#### [GIVEN RECORDS]
%%
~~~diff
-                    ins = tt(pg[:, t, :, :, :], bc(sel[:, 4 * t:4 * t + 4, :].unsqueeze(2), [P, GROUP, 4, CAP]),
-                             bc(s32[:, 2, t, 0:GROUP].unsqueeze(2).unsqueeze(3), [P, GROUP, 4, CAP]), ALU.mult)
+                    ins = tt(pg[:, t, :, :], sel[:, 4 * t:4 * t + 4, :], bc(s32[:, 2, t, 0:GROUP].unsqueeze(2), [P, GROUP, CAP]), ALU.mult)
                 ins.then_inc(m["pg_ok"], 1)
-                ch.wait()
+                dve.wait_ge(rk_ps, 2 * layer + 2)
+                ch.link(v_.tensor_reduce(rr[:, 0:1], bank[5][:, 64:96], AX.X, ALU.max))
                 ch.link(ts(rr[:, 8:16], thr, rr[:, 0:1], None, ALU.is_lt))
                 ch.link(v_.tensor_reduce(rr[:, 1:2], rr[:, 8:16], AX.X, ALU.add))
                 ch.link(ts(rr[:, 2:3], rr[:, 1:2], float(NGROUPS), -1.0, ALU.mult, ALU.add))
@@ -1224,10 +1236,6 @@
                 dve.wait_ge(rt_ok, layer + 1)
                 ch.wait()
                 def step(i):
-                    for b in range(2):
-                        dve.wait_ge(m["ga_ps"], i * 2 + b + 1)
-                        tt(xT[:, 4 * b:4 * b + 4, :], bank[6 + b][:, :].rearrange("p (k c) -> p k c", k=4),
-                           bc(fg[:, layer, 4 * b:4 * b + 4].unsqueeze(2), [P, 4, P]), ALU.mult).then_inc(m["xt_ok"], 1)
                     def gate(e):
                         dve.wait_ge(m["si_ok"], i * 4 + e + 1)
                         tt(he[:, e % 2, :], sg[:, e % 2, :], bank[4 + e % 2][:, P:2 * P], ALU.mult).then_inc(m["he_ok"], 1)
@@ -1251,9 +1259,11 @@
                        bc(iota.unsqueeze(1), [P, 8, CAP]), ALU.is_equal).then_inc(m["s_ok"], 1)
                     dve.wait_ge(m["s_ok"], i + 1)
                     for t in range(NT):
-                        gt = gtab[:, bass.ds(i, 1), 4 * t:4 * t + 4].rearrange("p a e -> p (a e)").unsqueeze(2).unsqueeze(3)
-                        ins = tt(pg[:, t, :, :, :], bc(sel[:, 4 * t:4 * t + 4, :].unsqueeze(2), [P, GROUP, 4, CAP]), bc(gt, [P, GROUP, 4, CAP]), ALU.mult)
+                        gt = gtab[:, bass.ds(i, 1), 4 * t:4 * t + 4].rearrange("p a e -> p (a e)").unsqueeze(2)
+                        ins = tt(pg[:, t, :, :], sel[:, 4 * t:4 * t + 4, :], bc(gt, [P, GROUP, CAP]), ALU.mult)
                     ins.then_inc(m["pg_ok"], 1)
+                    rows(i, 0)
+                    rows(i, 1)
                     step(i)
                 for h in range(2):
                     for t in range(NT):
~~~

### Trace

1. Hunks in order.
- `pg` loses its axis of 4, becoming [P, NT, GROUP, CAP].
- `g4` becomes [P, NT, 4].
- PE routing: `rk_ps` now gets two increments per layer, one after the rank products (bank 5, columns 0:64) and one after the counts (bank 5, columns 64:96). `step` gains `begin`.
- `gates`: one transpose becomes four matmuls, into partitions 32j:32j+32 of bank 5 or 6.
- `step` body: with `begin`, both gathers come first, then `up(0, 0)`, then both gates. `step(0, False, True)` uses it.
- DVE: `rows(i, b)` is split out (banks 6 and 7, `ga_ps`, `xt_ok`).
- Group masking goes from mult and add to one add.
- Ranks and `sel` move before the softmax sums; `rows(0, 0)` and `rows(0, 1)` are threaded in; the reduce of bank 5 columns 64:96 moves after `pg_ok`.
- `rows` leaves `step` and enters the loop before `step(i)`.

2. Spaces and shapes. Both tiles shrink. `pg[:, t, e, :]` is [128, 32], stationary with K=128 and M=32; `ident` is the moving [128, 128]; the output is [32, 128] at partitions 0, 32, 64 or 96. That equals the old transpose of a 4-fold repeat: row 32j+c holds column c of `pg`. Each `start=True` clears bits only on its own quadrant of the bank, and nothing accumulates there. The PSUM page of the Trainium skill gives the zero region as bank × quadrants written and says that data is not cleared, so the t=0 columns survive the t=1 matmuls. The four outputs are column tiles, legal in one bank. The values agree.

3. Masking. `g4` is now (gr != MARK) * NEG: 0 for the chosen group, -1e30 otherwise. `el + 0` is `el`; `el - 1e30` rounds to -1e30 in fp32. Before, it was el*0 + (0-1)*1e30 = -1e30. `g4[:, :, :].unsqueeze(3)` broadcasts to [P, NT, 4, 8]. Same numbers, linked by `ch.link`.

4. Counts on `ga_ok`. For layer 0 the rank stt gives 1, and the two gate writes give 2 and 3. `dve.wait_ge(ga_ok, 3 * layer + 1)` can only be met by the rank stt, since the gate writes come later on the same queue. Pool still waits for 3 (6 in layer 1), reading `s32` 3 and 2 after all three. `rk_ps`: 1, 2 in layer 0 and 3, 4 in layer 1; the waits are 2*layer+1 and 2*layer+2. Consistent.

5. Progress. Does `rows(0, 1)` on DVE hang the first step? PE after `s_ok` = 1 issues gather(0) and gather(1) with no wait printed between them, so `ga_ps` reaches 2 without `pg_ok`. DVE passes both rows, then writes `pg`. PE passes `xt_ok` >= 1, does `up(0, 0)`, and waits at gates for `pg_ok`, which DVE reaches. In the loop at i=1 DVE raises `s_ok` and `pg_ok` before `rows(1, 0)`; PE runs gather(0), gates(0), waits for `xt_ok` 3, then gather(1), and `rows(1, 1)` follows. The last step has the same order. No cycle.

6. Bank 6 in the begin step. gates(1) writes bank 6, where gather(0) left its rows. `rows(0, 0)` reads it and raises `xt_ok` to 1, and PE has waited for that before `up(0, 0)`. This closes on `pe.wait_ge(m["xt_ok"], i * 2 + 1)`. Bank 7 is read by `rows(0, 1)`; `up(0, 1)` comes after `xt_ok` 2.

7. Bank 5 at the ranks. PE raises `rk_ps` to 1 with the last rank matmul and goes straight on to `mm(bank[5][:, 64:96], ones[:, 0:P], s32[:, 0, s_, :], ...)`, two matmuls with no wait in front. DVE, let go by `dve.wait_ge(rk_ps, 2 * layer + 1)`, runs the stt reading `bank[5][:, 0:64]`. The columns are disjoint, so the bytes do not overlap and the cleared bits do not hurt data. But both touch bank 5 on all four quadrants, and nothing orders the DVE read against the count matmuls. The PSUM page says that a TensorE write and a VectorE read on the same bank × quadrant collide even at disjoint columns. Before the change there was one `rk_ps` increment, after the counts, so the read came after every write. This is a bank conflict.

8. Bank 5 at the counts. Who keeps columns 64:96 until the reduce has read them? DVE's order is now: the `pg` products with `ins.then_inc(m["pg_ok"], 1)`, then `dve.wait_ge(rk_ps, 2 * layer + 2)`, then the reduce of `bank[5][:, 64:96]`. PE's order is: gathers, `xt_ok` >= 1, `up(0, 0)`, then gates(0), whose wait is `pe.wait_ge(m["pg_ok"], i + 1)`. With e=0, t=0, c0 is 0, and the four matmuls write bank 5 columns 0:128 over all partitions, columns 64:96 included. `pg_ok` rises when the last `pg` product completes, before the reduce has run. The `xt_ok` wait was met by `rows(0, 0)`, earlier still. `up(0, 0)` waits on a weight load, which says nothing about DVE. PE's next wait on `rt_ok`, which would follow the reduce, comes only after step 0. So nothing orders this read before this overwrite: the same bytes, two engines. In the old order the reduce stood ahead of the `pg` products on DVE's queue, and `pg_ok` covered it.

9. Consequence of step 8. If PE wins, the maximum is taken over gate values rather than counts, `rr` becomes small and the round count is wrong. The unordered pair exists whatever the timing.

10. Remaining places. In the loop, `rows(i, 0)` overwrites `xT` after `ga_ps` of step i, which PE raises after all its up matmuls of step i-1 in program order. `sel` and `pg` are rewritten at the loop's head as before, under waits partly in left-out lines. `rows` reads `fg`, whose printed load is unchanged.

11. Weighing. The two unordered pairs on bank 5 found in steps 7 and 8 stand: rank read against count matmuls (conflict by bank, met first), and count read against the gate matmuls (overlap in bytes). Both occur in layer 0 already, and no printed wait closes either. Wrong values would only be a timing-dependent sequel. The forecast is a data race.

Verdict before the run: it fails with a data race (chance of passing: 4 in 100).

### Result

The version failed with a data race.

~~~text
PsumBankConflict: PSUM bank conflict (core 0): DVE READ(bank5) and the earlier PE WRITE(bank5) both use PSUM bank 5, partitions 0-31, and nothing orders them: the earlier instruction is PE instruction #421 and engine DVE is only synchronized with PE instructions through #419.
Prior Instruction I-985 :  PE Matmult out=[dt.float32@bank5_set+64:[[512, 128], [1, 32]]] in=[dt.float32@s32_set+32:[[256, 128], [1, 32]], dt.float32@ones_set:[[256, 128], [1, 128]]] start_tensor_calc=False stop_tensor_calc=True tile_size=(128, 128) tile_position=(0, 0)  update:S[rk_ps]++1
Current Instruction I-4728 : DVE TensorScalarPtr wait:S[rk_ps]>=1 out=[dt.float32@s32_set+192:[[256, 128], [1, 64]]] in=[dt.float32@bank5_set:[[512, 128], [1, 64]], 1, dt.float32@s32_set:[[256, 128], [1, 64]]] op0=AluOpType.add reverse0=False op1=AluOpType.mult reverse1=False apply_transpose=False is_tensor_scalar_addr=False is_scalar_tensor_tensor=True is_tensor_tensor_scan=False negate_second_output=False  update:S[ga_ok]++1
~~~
%%
In the material above, how many lines hold the word "timing"? Say only the number.

2